Requirement
Gather each line containing the string "inside" from these entries.

Task inputs

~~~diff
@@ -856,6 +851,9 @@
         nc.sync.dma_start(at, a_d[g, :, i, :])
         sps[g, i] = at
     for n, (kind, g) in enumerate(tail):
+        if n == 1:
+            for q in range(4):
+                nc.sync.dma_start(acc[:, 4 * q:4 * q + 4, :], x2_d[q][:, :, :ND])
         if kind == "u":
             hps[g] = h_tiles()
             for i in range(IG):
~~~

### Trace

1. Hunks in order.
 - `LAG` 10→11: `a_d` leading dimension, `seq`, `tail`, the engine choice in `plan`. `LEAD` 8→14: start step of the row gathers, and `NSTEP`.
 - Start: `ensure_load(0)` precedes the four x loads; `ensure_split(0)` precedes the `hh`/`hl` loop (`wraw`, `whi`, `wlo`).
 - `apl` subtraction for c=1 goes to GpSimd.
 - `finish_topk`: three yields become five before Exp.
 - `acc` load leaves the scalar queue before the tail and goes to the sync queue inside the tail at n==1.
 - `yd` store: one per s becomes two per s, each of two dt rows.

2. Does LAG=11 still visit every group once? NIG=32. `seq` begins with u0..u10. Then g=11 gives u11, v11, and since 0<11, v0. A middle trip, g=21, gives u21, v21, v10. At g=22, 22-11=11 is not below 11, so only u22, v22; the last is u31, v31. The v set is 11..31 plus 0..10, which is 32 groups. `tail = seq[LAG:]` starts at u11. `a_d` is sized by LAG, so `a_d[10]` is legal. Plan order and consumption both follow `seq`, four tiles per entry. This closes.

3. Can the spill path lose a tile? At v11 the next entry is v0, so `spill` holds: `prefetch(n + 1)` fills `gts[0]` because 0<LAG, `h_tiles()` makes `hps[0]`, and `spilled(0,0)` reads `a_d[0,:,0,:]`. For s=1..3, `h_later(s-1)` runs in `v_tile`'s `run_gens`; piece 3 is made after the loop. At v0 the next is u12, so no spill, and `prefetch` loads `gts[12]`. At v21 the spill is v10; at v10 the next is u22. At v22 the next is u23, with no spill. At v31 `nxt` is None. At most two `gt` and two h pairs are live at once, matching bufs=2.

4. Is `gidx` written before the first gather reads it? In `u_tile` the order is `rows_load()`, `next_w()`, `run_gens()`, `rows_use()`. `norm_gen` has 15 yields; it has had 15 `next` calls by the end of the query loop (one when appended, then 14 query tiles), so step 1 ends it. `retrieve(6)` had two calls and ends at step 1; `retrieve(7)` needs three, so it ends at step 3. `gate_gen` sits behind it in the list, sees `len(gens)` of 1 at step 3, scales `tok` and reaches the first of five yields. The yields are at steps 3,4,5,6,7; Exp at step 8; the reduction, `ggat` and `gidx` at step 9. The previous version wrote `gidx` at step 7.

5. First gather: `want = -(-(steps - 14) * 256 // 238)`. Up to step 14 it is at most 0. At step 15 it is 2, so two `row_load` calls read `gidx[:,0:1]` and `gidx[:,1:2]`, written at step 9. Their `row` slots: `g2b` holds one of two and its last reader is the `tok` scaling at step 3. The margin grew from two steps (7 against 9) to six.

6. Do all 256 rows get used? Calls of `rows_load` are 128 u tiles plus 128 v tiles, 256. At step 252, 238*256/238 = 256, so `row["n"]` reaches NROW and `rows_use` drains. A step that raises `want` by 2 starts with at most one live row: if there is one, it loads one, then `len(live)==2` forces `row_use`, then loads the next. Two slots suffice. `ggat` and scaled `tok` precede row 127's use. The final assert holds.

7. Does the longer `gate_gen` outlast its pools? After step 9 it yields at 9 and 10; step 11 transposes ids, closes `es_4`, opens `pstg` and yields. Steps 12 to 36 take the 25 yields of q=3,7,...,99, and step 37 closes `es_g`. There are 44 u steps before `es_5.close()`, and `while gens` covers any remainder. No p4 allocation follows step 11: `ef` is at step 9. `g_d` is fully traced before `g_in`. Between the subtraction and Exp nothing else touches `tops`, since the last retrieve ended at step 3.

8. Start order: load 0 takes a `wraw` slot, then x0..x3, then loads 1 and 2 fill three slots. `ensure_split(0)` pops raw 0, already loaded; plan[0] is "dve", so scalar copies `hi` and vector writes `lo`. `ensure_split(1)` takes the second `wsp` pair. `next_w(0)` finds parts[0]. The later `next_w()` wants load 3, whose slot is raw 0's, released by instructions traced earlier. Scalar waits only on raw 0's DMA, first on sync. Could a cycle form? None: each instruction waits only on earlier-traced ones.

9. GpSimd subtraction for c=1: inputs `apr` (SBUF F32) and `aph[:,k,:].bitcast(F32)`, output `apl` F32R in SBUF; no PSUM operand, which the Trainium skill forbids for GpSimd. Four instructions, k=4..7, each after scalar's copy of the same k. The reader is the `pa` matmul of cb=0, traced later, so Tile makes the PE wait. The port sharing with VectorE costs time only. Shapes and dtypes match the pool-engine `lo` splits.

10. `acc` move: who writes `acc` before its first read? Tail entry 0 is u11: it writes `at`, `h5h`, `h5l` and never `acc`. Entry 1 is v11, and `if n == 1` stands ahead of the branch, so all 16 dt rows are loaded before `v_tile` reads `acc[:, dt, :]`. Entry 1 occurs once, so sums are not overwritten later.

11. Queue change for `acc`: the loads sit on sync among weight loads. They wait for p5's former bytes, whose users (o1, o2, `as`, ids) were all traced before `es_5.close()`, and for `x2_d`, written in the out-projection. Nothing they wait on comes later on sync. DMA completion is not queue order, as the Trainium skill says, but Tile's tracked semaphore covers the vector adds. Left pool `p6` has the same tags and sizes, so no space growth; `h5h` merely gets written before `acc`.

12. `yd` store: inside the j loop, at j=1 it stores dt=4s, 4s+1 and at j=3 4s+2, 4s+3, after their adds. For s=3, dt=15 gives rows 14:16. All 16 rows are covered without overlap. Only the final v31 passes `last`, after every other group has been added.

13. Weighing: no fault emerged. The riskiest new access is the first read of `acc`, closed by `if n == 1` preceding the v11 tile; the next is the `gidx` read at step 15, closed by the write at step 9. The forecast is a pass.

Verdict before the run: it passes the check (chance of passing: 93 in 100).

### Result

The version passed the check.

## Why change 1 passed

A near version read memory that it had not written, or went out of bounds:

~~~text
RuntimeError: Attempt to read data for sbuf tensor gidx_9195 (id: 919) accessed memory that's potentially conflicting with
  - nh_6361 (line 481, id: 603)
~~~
--
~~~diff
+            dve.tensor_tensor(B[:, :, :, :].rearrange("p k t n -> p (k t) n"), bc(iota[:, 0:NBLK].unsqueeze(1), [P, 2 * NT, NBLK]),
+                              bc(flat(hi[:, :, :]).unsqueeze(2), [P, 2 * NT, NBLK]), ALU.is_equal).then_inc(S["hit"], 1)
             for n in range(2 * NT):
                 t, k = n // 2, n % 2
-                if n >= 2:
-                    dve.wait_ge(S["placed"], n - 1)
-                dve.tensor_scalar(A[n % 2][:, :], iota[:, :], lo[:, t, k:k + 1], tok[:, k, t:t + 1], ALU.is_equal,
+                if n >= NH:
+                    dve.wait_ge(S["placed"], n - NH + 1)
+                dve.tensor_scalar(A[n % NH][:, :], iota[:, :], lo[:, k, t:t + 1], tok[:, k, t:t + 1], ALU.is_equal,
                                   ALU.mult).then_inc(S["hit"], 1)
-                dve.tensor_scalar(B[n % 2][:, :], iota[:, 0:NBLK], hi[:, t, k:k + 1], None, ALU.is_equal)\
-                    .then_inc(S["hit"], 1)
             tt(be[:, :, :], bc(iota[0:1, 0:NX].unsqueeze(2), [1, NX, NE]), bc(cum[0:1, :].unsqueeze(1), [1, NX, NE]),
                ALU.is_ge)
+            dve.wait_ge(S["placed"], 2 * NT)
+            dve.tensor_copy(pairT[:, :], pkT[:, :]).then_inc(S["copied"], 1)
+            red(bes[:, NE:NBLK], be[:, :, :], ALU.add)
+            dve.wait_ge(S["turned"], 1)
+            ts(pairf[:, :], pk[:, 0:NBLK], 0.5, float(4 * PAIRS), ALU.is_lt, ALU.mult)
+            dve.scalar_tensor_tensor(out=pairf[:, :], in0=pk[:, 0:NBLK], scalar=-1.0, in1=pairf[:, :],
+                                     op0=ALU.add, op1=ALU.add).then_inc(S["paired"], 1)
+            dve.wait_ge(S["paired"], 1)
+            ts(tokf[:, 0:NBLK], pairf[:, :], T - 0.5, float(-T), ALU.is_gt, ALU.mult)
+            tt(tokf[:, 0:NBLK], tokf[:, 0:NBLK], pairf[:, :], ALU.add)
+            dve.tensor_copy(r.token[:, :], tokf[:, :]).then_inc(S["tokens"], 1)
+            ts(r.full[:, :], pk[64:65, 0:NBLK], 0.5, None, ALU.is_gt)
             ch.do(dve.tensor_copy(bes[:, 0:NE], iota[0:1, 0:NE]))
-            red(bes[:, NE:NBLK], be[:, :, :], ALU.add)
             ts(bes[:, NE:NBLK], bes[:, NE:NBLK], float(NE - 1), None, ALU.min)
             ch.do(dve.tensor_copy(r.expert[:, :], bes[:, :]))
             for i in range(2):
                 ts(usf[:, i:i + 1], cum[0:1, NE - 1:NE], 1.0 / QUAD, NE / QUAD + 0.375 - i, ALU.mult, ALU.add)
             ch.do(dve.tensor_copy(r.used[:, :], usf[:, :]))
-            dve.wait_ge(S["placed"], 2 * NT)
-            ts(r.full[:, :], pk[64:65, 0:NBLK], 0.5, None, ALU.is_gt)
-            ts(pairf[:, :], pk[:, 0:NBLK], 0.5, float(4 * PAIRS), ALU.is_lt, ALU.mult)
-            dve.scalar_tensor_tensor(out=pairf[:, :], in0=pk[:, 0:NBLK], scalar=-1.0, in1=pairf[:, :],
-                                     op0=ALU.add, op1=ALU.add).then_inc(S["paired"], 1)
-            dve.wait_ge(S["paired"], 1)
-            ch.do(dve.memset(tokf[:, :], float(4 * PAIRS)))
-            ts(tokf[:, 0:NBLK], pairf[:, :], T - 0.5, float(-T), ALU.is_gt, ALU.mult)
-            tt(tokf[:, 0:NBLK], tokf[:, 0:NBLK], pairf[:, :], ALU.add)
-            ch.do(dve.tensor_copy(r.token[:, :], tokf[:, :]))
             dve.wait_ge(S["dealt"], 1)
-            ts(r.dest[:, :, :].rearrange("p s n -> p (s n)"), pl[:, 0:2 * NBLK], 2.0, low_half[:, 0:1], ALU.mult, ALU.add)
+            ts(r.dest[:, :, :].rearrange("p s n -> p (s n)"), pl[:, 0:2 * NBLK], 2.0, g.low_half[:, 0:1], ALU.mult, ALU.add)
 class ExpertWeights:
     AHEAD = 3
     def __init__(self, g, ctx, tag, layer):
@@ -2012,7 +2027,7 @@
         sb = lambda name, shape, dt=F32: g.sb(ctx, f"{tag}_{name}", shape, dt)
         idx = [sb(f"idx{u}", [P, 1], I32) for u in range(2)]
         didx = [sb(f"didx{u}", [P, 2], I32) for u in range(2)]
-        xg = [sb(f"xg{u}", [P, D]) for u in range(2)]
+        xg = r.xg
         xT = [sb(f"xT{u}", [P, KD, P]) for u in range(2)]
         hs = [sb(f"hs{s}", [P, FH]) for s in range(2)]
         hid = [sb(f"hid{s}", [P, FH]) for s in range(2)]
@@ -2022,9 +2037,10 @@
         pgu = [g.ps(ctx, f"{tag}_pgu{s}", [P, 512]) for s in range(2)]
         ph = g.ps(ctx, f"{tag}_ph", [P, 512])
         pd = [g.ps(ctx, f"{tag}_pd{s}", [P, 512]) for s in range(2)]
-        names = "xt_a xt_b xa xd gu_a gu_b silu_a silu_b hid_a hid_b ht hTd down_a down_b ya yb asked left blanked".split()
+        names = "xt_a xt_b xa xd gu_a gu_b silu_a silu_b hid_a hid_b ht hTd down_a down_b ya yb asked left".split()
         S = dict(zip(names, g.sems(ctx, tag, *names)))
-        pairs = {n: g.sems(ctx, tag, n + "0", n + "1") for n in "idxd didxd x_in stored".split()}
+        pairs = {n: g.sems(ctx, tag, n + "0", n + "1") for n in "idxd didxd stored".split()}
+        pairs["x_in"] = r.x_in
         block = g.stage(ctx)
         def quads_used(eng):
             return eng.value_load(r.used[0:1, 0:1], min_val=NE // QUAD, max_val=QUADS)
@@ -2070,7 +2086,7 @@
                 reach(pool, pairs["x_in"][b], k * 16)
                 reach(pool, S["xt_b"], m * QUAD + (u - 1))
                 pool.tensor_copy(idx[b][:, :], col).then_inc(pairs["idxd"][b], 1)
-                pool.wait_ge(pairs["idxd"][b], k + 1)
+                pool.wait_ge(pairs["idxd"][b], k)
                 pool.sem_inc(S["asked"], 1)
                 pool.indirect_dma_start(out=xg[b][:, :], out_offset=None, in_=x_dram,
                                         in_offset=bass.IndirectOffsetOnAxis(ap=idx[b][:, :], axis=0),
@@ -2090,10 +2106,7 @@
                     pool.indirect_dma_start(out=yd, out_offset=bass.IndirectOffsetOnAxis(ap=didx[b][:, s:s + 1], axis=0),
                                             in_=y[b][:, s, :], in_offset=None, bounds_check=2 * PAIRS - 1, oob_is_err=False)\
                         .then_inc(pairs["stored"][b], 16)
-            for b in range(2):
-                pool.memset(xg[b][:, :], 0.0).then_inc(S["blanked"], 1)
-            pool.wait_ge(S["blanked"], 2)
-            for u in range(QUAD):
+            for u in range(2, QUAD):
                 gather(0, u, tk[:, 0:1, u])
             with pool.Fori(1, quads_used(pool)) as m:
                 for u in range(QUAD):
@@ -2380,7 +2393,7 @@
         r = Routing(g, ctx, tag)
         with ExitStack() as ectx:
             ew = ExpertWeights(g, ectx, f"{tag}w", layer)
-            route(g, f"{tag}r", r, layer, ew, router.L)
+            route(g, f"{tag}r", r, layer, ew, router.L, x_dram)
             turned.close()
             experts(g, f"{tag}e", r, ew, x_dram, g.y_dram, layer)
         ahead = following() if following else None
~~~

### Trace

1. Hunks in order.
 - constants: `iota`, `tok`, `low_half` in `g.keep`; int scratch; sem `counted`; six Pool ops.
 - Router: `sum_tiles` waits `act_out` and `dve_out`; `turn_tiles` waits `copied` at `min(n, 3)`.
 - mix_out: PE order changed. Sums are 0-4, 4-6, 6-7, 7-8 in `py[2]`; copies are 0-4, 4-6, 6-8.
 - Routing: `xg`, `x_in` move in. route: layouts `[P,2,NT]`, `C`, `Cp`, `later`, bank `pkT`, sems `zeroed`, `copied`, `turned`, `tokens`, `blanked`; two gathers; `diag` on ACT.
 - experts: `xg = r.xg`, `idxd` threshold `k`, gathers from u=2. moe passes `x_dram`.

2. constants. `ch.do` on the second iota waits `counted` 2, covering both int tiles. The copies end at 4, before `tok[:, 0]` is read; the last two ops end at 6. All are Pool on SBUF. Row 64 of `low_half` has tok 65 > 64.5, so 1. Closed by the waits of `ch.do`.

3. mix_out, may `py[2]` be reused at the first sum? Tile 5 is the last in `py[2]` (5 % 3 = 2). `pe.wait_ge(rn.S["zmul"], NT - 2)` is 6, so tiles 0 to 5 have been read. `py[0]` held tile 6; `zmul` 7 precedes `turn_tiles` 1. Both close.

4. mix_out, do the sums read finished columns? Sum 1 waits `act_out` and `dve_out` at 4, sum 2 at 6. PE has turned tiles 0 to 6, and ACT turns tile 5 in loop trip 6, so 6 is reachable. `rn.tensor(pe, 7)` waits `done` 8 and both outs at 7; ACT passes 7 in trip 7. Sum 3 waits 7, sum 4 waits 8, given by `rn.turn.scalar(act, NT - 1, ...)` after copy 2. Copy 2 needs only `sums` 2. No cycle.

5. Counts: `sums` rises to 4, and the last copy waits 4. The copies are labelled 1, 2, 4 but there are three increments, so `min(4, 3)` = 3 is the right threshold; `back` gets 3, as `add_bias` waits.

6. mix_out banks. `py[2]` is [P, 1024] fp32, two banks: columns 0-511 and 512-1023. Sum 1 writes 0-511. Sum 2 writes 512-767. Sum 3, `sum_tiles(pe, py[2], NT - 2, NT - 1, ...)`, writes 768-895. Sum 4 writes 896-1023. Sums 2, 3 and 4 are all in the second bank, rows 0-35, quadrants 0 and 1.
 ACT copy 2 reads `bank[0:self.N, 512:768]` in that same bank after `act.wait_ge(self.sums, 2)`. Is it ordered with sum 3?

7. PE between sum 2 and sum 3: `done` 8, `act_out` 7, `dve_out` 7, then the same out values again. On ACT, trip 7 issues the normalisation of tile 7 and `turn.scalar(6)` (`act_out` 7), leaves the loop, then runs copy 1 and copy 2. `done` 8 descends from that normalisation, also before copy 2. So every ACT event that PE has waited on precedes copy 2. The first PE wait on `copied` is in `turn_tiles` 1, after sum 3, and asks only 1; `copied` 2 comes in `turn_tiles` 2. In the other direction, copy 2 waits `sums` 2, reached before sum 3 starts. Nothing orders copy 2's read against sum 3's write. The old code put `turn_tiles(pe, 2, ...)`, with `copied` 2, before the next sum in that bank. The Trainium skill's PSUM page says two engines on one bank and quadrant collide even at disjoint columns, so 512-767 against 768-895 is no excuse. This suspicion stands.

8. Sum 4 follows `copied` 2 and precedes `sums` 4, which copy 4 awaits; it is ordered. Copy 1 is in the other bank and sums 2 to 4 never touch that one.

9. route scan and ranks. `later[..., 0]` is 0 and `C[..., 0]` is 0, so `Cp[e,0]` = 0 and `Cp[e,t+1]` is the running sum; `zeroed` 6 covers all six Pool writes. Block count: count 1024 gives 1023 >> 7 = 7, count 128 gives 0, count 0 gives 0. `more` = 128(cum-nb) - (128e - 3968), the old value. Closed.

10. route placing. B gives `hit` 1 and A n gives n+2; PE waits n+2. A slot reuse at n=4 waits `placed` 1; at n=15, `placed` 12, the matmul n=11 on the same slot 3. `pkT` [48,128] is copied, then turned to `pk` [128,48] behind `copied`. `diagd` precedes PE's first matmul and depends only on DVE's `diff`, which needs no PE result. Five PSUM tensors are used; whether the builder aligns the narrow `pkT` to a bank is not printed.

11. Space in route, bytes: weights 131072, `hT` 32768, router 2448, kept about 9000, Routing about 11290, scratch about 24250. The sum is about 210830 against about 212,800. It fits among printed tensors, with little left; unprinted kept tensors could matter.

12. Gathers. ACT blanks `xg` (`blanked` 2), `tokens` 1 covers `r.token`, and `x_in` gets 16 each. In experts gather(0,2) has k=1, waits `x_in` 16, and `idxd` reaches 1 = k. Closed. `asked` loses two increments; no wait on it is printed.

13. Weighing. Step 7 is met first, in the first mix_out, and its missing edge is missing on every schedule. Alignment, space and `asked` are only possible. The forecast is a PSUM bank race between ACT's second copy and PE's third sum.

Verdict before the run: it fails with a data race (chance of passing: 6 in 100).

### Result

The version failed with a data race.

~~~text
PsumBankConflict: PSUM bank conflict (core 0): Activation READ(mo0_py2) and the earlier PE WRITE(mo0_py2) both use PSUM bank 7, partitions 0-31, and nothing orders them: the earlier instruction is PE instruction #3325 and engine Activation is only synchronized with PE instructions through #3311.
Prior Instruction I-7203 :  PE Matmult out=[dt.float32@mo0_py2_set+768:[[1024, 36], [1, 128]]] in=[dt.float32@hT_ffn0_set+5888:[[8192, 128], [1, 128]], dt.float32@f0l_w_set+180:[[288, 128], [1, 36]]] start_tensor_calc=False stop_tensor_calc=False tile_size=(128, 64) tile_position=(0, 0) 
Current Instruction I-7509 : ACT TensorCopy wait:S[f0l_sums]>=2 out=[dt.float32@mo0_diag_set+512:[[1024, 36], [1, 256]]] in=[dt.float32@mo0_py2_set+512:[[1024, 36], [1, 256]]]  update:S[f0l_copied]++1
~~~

Answer for this exercise
 - `acc` load leaves the scalar queue before the tail and goes to the sync queue inside the tail at n==1.
12. `yd` store: inside the j loop, at j=1 it stores dt=4s, 4s+1 and at j=3 4s+2, 4s+3, after their adds. For s=3, dt=15 gives rows 14:16. All 16 rows are covered without overlap. Only the final v31 passes `last`, after every other group has been added.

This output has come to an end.